▸ **Task item**
Your task is to copy every line below that contains the word "products".

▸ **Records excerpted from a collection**
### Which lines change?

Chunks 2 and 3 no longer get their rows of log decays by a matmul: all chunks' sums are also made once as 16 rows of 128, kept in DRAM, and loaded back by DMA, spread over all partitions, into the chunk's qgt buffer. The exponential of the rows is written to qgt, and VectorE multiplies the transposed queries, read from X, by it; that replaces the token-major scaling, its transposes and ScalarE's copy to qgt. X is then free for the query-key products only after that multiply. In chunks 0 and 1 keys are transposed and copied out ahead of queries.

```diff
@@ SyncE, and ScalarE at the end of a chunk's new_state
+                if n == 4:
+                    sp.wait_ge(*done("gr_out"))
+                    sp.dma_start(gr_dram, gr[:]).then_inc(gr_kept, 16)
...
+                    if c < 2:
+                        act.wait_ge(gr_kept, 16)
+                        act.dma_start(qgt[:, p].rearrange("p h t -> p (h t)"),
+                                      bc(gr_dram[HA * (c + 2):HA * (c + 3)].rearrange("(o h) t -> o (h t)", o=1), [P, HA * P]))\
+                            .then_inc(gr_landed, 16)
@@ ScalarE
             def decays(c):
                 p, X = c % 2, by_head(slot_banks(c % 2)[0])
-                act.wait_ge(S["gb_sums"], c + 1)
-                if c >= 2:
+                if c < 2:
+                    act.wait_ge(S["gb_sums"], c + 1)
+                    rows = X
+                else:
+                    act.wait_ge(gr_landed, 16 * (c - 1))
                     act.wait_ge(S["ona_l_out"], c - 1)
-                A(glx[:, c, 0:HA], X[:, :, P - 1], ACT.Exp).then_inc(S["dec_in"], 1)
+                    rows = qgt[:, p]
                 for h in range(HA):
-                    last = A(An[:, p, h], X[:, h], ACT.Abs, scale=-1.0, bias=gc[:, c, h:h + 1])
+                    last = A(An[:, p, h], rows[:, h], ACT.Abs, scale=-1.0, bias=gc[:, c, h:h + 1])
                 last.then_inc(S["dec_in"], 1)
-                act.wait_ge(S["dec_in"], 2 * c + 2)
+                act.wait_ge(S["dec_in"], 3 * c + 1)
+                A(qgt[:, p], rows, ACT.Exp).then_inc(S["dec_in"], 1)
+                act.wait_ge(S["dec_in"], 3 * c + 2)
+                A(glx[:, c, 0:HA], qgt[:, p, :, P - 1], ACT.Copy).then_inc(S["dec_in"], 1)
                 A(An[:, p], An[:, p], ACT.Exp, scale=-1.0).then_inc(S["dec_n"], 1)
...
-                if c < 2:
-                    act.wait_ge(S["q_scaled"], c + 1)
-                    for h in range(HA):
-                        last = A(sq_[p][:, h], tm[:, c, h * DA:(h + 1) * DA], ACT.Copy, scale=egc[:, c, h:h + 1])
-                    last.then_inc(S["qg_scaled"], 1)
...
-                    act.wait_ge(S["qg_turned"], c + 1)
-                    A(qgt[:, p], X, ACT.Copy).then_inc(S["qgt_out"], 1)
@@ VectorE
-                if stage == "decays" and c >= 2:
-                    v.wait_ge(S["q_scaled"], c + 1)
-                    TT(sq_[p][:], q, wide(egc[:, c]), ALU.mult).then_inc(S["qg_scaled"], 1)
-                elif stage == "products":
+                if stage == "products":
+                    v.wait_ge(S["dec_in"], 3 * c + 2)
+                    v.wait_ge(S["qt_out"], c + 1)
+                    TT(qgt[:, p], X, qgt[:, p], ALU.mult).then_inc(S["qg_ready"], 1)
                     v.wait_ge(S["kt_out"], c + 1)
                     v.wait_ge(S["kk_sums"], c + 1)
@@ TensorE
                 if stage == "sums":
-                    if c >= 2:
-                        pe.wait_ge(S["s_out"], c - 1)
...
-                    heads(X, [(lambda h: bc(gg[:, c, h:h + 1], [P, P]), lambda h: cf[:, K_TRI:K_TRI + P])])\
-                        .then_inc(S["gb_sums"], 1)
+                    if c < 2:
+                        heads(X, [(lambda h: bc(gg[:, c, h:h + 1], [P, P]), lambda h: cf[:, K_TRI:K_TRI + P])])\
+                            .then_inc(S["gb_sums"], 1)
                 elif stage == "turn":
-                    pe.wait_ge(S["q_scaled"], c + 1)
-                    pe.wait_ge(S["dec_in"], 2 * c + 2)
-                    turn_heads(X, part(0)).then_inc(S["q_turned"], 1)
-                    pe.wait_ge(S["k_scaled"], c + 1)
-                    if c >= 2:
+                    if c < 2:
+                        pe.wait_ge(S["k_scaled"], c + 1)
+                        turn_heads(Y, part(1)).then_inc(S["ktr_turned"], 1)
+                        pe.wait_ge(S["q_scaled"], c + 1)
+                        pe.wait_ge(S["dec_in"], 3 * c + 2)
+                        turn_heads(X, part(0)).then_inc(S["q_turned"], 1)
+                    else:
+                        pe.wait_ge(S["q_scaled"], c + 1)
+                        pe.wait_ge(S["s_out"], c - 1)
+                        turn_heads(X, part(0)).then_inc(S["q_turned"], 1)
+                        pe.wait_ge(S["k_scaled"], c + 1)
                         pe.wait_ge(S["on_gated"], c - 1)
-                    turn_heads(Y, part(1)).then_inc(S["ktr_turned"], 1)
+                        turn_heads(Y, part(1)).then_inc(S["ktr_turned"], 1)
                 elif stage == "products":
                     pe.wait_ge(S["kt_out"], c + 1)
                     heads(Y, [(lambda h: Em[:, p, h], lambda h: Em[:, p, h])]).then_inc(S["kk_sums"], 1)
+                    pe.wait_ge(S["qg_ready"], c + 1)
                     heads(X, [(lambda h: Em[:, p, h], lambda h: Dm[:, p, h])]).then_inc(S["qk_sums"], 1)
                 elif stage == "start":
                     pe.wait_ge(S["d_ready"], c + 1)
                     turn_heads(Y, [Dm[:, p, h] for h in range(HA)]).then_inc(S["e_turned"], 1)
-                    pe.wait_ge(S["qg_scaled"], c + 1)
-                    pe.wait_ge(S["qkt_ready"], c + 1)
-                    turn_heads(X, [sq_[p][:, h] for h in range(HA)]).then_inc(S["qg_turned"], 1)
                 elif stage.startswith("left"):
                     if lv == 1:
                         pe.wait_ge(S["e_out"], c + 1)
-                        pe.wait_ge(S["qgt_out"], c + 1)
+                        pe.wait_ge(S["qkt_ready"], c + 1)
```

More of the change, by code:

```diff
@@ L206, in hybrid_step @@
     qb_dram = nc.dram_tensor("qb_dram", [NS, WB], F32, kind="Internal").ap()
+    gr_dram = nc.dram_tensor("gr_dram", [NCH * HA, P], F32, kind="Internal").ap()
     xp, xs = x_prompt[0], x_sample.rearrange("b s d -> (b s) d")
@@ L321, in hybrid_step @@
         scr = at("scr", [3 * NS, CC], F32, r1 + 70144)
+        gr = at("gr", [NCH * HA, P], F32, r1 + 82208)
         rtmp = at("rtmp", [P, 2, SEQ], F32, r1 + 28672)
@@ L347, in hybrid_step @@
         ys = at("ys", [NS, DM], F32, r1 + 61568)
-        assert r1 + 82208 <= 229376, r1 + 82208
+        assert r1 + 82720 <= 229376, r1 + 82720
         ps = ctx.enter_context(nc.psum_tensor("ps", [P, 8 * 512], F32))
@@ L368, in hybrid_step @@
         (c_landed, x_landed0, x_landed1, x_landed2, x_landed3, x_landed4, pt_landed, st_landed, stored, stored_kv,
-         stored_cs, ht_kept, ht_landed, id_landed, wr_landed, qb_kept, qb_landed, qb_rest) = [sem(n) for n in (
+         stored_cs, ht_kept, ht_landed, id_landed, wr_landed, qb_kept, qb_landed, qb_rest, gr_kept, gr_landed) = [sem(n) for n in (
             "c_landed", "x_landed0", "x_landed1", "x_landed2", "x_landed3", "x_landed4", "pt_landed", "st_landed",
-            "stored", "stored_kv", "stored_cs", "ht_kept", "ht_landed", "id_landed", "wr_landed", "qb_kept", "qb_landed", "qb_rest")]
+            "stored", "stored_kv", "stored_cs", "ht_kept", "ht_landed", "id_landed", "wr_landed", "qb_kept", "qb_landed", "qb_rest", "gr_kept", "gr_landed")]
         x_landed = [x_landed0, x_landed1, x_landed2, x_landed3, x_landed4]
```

▸ **Task solution**
Chunks 2 and 3 no longer get their rows of log decays by a matmul: all chunks' sums are also made once as 16 rows of 128, kept in DRAM, and loaded back by DMA, spread over all partitions, into the chunk's qgt buffer. The exponential of the rows is written to qgt, and VectorE multiplies the transposed queries, read from X, by it; that replaces the token-major scaling, its transposes and ScalarE's copy to qgt. X is then free for the query-key products only after that multiply. In chunks 0 and 1 keys are transposed and copied out ahead of queries.
-                elif stage == "products":
+                if stage == "products":
                 elif stage == "products":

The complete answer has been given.